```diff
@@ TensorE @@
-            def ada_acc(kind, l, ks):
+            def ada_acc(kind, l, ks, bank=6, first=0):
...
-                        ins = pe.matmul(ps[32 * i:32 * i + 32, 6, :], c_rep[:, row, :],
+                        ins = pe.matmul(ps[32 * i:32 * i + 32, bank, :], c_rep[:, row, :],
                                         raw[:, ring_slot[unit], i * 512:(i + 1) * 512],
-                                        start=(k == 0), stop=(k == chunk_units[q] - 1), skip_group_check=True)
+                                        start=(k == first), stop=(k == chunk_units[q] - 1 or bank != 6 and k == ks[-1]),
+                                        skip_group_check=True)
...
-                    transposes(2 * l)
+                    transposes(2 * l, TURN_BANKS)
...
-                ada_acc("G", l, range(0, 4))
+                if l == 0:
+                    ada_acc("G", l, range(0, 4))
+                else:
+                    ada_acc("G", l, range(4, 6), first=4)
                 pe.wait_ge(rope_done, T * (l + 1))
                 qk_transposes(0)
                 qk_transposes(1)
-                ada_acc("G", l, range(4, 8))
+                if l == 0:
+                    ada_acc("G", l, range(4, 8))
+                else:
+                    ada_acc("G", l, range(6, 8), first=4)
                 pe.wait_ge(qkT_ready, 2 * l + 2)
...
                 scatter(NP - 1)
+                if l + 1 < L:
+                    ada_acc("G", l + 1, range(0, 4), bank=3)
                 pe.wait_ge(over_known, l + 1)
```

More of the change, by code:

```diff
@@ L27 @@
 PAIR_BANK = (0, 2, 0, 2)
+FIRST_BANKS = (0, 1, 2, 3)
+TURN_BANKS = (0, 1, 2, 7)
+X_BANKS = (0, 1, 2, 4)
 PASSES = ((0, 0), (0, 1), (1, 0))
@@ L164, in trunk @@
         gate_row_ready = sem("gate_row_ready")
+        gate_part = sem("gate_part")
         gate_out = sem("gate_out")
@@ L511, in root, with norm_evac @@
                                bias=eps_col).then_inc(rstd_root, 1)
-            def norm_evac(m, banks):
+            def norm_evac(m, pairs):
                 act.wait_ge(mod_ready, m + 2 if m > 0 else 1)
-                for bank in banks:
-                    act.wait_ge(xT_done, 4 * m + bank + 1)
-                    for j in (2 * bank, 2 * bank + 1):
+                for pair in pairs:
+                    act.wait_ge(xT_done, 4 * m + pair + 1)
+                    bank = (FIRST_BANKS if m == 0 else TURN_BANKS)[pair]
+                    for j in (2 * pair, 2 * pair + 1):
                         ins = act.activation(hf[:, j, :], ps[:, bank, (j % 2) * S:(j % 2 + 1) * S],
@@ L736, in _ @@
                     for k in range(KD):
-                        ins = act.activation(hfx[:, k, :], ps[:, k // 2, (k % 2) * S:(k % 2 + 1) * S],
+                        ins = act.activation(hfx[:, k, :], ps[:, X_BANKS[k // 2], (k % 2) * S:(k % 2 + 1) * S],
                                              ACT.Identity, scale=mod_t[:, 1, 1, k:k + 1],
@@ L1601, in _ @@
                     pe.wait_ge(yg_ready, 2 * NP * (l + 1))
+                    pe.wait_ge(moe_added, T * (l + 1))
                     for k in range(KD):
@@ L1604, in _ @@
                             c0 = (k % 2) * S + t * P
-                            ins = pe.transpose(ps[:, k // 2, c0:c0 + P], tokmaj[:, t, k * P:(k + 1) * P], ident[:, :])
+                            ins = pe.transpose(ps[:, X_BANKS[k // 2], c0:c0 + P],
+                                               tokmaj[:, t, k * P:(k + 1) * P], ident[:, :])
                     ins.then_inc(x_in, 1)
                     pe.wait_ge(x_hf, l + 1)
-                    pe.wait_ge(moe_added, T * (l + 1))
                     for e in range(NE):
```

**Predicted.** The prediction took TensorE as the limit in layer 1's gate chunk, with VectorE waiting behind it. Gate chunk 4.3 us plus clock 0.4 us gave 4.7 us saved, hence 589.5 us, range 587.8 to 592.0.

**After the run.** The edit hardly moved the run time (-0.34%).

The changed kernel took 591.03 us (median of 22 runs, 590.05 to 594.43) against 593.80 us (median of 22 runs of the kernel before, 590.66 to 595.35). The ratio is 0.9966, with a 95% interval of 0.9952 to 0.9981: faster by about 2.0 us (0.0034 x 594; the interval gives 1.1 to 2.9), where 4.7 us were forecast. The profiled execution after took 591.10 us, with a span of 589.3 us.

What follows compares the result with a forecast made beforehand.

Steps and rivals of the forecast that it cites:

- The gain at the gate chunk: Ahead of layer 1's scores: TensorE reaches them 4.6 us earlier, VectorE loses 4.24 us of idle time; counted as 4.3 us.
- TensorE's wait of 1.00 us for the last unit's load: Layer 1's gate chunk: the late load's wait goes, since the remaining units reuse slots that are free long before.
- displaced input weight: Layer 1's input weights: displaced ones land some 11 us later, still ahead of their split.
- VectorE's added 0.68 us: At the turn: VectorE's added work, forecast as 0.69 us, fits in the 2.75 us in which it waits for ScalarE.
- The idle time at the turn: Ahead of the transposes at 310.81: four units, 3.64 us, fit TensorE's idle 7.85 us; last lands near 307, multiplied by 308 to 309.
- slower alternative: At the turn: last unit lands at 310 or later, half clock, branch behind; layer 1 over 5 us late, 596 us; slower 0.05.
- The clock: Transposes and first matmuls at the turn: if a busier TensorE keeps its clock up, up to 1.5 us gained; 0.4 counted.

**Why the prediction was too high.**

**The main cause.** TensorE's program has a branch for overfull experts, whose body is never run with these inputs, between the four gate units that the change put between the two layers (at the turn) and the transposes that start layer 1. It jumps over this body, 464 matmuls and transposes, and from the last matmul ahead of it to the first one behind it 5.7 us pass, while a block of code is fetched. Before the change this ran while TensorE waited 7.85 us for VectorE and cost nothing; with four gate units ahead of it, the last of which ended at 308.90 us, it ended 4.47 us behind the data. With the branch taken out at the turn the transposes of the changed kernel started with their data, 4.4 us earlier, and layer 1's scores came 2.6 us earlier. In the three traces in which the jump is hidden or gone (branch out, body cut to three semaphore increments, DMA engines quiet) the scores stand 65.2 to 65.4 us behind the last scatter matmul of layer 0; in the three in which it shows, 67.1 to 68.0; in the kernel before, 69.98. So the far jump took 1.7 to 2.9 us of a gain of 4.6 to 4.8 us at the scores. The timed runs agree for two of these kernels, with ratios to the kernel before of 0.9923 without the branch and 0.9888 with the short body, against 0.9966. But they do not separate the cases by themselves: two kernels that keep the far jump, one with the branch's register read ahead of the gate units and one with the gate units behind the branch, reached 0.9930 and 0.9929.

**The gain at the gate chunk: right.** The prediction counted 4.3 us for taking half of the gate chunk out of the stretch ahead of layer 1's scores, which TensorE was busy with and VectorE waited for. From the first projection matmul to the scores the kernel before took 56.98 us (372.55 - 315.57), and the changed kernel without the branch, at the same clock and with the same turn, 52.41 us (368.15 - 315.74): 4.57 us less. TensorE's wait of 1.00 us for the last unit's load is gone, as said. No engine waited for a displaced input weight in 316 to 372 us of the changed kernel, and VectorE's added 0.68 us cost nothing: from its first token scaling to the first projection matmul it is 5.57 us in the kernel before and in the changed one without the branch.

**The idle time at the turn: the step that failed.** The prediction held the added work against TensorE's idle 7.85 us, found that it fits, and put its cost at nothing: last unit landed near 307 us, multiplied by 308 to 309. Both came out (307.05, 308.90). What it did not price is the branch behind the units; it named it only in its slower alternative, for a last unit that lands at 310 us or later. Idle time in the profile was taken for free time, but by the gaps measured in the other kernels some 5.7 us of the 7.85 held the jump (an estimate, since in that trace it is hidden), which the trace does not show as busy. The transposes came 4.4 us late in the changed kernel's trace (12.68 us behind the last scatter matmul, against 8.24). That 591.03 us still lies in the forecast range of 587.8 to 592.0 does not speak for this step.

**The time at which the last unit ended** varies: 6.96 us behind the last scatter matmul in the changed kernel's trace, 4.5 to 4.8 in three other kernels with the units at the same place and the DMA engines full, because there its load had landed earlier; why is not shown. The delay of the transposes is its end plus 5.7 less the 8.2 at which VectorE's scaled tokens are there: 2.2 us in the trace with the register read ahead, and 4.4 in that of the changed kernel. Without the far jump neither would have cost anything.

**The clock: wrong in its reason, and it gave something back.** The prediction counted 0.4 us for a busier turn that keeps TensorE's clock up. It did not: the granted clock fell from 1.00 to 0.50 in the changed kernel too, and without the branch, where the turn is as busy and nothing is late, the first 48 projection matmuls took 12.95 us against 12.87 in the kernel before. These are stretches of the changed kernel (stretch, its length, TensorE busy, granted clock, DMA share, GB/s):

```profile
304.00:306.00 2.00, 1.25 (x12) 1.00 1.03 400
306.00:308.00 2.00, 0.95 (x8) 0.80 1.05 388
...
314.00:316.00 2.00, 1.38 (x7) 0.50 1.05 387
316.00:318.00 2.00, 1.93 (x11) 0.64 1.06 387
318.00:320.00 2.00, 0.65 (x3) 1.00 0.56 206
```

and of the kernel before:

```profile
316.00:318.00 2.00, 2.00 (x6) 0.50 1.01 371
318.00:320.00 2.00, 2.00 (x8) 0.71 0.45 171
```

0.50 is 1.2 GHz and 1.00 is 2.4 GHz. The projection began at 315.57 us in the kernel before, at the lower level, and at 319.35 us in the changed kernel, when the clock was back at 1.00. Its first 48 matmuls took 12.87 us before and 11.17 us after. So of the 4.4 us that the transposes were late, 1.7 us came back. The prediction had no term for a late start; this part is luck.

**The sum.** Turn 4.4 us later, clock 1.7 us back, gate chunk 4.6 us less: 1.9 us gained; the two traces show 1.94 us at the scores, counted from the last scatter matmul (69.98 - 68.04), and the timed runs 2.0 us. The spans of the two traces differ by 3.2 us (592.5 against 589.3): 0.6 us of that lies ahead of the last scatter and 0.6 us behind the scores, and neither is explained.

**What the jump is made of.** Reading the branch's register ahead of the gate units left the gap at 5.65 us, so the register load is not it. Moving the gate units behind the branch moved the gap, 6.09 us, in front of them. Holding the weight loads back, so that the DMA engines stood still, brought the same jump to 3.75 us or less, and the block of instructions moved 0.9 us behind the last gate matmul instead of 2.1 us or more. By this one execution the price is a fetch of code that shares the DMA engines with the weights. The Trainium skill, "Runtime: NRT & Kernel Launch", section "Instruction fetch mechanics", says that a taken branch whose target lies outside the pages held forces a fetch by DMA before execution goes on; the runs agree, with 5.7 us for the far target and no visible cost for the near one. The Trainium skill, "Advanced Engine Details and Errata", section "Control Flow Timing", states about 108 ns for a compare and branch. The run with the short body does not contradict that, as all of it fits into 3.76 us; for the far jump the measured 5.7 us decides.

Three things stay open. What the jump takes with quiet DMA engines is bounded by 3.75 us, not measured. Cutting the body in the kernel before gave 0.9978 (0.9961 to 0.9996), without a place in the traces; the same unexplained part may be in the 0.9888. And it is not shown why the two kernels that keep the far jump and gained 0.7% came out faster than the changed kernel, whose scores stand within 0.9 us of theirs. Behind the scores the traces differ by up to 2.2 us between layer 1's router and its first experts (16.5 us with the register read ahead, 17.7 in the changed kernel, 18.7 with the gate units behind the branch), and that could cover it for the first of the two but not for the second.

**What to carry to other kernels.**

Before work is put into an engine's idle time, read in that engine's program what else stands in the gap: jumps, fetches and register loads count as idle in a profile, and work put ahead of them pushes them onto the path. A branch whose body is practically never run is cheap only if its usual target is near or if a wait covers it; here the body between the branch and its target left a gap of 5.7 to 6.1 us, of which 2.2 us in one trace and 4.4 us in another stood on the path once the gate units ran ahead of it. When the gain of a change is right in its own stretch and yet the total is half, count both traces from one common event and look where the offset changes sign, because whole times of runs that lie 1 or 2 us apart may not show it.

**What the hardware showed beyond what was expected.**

..............................

Brief:
Every line of the entries that includes "activation" must be copied into the answer.

Result of the task:
                         ins = act.activation(hf[:, j, :], ps[:, bank, (j % 2) * S:(j % 2 + 1) * S],
-                        ins = act.activation(hfx[:, k, :], ps[:, k // 2, (k % 2) * S:(k % 2 + 1) * S],
+                        ins = act.activation(hfx[:, k, :], ps[:, X_BANKS[k // 2], (k % 2) * S:(k % 2 + 1) * S],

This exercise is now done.